Stored dataset items:
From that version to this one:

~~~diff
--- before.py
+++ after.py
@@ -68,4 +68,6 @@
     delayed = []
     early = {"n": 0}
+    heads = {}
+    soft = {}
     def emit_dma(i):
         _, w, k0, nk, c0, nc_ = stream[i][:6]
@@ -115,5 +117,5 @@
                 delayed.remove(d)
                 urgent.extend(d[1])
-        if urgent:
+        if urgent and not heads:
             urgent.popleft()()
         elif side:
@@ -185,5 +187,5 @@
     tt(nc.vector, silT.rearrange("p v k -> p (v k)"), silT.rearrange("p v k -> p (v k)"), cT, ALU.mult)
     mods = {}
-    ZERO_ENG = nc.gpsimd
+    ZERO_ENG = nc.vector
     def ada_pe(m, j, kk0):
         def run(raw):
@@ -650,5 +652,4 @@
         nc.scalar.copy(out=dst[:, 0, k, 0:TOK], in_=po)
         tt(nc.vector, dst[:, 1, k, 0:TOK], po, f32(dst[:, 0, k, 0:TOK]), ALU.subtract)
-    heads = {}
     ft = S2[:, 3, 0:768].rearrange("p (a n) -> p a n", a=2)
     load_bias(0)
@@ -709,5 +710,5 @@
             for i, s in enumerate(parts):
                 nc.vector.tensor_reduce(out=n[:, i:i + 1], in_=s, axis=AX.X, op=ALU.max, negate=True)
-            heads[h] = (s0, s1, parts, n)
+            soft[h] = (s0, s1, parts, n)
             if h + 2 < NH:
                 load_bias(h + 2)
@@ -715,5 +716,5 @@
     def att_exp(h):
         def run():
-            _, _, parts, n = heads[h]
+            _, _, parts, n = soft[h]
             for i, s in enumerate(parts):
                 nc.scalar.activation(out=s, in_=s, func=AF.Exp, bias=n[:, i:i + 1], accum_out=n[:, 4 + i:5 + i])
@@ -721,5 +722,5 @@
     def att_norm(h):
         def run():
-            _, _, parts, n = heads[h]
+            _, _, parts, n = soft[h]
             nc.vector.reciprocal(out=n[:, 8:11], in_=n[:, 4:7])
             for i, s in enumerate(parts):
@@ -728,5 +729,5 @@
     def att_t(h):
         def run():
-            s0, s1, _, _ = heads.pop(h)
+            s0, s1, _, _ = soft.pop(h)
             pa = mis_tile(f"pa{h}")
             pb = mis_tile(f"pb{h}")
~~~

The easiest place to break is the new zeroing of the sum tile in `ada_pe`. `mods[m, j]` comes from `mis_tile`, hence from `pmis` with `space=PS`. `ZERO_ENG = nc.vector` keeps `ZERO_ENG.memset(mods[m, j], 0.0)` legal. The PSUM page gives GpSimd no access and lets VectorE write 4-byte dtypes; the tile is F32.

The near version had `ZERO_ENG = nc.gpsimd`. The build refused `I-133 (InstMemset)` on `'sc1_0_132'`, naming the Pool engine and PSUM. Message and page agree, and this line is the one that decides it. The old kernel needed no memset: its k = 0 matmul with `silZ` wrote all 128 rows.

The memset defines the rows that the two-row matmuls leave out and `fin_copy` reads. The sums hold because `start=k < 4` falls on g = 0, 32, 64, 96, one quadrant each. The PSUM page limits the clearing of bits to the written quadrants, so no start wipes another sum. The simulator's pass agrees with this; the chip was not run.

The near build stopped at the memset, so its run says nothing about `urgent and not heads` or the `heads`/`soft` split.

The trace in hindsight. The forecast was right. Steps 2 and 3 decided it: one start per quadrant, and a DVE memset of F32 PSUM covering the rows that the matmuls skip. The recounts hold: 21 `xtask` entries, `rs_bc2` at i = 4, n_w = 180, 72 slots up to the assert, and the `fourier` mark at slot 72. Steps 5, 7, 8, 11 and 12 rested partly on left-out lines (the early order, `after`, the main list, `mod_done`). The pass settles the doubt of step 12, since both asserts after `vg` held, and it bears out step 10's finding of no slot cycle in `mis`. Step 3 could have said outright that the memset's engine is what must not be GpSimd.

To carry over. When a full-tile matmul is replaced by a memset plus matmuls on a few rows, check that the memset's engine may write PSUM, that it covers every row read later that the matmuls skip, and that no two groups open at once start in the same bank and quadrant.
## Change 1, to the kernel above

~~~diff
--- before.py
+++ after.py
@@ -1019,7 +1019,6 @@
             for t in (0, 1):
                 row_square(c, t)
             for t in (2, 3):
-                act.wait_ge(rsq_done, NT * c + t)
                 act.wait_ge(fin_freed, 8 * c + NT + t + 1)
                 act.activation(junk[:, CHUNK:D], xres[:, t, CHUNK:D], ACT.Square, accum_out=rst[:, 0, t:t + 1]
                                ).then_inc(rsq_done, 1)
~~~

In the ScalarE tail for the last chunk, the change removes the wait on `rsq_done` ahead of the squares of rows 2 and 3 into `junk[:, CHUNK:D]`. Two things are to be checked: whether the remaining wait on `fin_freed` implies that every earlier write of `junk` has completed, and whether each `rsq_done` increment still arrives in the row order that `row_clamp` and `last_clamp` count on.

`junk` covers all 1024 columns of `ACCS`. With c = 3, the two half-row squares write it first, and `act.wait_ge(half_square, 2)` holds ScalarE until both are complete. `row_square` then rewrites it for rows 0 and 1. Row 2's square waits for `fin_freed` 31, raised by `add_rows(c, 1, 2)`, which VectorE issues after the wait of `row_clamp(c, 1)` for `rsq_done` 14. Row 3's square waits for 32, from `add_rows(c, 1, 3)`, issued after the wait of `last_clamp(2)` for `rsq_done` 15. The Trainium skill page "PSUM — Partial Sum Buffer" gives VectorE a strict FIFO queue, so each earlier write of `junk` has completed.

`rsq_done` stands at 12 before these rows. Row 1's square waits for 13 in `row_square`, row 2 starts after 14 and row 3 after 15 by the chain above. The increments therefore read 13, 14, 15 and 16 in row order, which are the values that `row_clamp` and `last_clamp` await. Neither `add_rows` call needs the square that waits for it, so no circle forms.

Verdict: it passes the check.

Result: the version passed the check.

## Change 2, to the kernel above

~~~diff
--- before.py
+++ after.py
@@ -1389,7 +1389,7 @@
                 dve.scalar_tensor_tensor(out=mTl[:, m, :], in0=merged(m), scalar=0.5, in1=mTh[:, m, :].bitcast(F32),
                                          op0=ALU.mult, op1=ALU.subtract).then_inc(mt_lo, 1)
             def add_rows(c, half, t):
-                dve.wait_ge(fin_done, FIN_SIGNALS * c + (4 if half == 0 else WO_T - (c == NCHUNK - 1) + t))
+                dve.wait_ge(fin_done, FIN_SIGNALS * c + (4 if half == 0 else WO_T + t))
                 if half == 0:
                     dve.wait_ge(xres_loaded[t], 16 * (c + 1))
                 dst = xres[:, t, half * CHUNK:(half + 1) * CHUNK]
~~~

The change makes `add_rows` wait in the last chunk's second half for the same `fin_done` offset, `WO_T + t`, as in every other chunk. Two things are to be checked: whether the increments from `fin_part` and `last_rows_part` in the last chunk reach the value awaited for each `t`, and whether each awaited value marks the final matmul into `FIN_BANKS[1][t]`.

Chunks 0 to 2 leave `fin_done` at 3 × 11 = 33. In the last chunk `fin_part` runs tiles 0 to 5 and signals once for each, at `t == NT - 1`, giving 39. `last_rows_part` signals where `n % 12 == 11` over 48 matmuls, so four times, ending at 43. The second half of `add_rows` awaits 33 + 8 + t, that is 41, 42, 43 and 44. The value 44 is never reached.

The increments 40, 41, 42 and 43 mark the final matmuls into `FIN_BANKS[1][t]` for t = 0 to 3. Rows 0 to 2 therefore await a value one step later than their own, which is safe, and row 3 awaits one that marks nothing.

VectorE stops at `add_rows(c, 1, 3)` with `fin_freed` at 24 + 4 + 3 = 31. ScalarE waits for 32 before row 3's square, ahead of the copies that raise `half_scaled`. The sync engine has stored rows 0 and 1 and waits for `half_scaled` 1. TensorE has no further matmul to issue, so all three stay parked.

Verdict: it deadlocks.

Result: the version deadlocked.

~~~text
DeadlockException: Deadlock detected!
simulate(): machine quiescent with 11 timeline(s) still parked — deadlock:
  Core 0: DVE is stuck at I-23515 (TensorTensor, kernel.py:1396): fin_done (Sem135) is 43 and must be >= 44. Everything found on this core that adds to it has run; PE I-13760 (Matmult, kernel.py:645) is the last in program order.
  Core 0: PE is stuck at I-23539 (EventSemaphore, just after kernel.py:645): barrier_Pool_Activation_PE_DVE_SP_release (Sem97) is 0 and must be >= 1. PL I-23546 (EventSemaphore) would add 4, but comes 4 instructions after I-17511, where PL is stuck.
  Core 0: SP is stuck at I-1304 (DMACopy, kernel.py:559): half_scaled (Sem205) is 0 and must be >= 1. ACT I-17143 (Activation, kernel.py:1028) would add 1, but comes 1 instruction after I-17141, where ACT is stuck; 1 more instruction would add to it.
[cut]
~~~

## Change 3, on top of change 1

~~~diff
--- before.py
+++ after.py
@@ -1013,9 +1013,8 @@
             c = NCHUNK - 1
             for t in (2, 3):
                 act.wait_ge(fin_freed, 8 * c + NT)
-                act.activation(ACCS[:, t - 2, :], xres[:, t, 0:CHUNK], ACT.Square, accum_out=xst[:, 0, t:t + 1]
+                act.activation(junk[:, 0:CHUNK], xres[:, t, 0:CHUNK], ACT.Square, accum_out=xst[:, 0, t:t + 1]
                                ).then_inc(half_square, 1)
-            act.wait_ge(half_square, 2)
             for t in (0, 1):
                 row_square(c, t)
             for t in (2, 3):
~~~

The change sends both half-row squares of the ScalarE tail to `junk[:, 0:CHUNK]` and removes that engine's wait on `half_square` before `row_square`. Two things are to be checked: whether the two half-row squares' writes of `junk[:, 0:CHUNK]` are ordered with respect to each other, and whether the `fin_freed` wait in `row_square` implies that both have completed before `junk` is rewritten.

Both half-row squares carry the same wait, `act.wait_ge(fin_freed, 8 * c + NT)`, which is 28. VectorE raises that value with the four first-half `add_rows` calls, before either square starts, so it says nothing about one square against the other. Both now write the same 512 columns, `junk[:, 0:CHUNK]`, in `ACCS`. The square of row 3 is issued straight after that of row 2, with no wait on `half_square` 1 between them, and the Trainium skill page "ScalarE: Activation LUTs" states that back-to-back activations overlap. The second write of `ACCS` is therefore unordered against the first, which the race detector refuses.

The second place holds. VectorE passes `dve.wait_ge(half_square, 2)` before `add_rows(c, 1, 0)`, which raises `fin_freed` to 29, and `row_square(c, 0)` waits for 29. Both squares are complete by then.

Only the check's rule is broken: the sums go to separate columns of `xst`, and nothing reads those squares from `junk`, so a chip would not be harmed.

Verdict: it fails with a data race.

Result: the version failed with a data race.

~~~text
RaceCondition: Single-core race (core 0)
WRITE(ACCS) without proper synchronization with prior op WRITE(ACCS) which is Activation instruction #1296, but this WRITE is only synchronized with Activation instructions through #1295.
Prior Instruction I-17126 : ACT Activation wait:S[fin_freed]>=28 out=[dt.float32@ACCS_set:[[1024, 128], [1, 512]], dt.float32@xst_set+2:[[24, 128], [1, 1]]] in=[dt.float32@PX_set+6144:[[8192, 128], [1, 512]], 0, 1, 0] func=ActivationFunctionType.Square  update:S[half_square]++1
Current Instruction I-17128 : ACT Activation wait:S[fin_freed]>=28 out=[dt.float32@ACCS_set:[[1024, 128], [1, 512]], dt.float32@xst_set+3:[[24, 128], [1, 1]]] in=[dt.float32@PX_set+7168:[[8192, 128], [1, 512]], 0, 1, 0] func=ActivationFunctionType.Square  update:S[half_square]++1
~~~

---

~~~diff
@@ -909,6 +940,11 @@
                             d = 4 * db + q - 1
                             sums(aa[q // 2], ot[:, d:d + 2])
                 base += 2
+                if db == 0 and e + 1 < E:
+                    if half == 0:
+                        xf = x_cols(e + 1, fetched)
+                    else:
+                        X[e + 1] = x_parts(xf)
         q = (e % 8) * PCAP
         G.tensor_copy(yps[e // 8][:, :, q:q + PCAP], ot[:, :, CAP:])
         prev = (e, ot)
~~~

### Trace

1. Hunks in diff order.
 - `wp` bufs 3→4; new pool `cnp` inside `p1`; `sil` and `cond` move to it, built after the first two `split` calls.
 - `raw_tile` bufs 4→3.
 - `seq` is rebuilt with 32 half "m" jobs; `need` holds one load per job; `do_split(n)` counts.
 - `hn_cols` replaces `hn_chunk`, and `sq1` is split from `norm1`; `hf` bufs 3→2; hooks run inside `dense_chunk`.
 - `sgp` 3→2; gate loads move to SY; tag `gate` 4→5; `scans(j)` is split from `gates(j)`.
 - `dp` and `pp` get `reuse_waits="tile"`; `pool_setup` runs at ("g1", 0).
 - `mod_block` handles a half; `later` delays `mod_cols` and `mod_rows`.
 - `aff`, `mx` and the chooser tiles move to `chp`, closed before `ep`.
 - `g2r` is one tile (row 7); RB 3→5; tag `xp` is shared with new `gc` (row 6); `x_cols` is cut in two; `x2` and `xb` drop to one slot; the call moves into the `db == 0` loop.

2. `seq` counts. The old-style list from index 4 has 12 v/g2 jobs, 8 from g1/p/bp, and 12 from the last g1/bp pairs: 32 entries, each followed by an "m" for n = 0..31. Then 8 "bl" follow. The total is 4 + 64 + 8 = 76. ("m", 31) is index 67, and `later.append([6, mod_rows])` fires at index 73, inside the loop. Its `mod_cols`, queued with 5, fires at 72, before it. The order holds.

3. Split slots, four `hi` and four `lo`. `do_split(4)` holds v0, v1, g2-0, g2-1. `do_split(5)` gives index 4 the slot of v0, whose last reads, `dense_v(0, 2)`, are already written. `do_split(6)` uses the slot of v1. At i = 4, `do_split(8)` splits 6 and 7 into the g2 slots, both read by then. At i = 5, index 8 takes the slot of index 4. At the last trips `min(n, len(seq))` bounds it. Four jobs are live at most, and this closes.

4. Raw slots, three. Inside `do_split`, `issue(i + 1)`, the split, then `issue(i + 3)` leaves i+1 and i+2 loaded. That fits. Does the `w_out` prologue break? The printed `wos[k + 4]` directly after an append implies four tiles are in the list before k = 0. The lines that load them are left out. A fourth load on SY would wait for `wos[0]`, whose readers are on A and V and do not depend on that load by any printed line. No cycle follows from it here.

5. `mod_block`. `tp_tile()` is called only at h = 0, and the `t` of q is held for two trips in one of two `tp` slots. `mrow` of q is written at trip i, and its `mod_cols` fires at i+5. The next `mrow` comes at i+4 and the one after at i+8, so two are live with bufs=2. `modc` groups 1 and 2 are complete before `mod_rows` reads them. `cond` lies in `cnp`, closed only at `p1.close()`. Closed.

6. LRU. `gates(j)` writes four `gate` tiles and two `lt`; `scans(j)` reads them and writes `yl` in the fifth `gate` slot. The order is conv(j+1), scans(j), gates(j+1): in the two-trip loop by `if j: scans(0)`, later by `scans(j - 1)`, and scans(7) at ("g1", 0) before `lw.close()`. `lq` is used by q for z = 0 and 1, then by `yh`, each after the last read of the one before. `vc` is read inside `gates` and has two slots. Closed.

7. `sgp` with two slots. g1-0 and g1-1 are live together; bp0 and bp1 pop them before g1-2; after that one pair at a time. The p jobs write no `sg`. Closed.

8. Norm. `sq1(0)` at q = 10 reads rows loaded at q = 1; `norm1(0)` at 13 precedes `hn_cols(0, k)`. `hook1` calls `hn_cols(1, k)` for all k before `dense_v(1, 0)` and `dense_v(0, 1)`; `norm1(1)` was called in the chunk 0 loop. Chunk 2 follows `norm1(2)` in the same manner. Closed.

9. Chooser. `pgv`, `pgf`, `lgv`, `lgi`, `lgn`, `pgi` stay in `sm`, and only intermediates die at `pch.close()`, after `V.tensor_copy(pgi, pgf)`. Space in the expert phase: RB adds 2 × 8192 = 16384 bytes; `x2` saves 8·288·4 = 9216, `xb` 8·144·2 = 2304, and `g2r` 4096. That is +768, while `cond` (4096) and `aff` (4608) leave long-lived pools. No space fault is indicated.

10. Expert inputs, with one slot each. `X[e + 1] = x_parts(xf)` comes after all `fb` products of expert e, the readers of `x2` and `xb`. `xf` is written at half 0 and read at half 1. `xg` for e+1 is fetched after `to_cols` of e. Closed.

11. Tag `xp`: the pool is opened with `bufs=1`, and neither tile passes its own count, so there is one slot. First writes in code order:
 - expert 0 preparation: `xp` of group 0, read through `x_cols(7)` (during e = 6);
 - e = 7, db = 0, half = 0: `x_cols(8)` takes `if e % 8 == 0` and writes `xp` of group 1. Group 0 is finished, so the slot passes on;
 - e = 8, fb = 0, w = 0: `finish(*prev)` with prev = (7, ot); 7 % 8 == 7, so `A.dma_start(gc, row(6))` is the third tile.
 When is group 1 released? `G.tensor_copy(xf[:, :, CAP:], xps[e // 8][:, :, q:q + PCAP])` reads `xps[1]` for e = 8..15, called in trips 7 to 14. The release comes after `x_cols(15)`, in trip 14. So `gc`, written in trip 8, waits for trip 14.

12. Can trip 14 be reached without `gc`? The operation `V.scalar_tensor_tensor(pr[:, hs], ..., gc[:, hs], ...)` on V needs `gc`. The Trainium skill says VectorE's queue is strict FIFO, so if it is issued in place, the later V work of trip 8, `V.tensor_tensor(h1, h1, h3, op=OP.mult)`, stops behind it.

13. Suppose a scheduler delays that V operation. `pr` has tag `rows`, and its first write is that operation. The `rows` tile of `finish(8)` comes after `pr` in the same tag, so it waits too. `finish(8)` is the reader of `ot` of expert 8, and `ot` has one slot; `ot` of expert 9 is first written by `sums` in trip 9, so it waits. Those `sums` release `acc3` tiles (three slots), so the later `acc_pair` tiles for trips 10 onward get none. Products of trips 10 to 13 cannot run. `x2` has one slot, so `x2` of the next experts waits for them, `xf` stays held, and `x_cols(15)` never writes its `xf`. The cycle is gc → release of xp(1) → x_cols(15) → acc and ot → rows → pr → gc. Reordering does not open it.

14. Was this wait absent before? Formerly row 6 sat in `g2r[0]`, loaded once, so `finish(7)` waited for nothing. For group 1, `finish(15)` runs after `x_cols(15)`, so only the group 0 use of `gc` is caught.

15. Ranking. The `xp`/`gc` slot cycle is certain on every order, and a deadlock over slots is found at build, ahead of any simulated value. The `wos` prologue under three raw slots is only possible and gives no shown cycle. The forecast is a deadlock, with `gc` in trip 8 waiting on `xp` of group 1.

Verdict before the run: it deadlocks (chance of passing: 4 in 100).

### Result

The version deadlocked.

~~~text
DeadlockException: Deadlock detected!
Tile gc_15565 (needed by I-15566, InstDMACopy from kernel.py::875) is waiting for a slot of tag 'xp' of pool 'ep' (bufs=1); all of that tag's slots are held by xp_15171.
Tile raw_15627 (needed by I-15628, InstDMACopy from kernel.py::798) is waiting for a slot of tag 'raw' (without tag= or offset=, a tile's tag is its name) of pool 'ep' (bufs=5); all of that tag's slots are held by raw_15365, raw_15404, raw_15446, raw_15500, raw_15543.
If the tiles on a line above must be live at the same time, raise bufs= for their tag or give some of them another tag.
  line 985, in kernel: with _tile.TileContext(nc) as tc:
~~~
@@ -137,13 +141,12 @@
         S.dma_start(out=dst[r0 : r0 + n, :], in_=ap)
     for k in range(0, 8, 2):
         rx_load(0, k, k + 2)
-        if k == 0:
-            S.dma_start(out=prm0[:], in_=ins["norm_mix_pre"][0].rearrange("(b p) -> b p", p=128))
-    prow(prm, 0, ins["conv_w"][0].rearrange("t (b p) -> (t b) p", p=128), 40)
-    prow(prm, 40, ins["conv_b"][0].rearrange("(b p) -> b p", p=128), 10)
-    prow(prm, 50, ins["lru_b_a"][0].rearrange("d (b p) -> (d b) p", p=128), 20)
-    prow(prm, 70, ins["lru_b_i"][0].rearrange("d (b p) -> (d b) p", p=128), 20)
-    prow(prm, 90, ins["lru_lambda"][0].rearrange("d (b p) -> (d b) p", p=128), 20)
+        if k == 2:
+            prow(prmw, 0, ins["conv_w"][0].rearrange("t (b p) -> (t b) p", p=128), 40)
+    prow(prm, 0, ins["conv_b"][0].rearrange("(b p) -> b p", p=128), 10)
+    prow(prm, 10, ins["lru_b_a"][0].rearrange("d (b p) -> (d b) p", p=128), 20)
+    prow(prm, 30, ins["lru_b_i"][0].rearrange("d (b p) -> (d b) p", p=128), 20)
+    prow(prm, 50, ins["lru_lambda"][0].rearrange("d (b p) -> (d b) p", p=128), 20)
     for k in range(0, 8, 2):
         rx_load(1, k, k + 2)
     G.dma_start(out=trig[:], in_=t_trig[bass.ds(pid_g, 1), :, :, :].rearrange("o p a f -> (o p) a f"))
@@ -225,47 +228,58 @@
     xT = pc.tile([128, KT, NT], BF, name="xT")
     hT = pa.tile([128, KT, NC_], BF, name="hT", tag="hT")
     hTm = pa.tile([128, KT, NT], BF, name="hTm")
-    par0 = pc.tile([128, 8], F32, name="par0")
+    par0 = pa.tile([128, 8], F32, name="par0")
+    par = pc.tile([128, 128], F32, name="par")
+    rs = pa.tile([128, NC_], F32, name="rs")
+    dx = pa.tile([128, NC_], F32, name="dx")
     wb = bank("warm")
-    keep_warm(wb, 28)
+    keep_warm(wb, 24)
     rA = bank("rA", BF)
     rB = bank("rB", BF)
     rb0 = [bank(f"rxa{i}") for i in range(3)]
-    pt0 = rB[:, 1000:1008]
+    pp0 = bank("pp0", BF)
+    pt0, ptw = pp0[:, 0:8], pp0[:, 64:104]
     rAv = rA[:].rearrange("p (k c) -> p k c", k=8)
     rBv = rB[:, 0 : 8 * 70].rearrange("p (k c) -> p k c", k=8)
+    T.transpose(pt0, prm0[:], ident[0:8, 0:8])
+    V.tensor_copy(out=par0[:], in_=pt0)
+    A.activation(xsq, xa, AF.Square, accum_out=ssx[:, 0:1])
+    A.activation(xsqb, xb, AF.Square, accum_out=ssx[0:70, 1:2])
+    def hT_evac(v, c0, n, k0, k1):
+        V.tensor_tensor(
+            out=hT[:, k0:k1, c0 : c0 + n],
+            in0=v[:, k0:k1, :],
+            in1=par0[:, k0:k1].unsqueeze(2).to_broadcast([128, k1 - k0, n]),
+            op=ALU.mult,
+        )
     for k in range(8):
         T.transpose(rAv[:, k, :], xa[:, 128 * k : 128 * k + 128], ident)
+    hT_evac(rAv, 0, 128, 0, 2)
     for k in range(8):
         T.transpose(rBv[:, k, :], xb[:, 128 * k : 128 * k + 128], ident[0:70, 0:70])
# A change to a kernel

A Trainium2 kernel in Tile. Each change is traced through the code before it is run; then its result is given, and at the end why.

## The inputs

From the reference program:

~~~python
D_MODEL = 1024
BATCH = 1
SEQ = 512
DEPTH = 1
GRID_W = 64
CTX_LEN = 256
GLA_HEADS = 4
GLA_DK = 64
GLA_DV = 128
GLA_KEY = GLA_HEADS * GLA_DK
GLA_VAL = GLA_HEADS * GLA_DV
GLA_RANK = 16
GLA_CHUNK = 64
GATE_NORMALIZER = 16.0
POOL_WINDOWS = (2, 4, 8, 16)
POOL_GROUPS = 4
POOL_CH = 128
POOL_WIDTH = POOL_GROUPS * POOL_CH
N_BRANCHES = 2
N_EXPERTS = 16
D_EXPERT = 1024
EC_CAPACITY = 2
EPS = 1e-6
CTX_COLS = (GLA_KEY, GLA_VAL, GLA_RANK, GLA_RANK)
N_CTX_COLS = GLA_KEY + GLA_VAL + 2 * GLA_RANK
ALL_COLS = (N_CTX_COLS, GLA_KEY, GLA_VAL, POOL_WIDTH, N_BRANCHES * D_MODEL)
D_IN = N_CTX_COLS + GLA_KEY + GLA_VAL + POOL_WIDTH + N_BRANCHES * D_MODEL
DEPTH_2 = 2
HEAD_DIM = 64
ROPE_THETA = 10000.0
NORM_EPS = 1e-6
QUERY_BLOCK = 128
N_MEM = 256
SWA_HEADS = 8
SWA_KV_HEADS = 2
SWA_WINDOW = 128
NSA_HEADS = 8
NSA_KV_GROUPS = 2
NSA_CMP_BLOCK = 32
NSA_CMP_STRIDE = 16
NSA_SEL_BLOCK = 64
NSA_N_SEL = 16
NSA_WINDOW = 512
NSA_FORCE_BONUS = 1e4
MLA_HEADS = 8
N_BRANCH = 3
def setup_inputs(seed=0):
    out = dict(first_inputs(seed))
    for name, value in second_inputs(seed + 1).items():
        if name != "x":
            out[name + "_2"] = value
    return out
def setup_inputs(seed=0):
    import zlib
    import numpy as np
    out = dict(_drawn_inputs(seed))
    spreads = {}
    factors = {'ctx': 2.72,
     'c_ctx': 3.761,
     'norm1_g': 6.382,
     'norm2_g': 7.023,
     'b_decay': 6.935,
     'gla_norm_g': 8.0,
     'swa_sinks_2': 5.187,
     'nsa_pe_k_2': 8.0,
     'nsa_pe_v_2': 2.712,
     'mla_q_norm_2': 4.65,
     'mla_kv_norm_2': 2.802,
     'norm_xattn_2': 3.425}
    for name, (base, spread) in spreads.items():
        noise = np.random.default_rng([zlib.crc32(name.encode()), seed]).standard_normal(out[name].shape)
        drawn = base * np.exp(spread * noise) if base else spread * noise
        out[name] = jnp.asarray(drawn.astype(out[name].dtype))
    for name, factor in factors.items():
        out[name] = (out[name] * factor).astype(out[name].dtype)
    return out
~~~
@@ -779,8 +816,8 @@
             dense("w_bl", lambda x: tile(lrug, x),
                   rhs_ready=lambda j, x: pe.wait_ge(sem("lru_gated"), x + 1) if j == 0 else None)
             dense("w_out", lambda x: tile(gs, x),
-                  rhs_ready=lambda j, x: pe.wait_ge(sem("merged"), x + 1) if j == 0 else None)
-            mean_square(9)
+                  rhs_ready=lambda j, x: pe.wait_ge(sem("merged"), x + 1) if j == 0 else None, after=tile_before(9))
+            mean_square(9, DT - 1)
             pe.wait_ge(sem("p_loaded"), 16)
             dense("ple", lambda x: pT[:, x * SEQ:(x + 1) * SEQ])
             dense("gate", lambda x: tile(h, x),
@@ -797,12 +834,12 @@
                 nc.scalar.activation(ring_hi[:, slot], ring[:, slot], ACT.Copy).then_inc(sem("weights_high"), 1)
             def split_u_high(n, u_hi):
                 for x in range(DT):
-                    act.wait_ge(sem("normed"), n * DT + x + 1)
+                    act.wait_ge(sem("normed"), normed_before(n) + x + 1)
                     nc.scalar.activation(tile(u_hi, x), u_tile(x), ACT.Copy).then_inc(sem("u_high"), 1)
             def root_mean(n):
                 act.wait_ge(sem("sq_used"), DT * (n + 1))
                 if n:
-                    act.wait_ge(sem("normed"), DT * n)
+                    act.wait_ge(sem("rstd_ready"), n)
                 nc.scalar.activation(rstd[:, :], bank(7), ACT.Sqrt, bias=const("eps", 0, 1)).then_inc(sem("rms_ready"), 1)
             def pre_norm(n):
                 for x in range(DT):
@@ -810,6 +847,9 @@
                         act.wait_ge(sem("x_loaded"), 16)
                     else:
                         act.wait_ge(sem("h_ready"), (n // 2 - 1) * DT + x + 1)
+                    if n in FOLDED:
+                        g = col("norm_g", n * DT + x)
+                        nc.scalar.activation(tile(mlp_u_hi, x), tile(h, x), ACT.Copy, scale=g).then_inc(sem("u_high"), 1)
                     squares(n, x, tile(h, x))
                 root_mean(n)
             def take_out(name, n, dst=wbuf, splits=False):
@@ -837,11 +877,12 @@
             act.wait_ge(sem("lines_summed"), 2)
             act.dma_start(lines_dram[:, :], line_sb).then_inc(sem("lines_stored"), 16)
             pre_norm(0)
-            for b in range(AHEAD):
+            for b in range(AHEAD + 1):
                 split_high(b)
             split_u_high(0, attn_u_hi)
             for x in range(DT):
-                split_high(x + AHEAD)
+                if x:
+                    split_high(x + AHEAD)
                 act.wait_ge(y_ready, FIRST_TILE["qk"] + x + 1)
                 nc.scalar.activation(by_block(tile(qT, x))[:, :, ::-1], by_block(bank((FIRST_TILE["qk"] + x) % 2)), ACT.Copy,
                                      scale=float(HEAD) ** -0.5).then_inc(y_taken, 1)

WHAT TO WORK ON: The answer must be a single number: how many lines in the data above contain the string "prologue".

YOUR SOLUTION: 2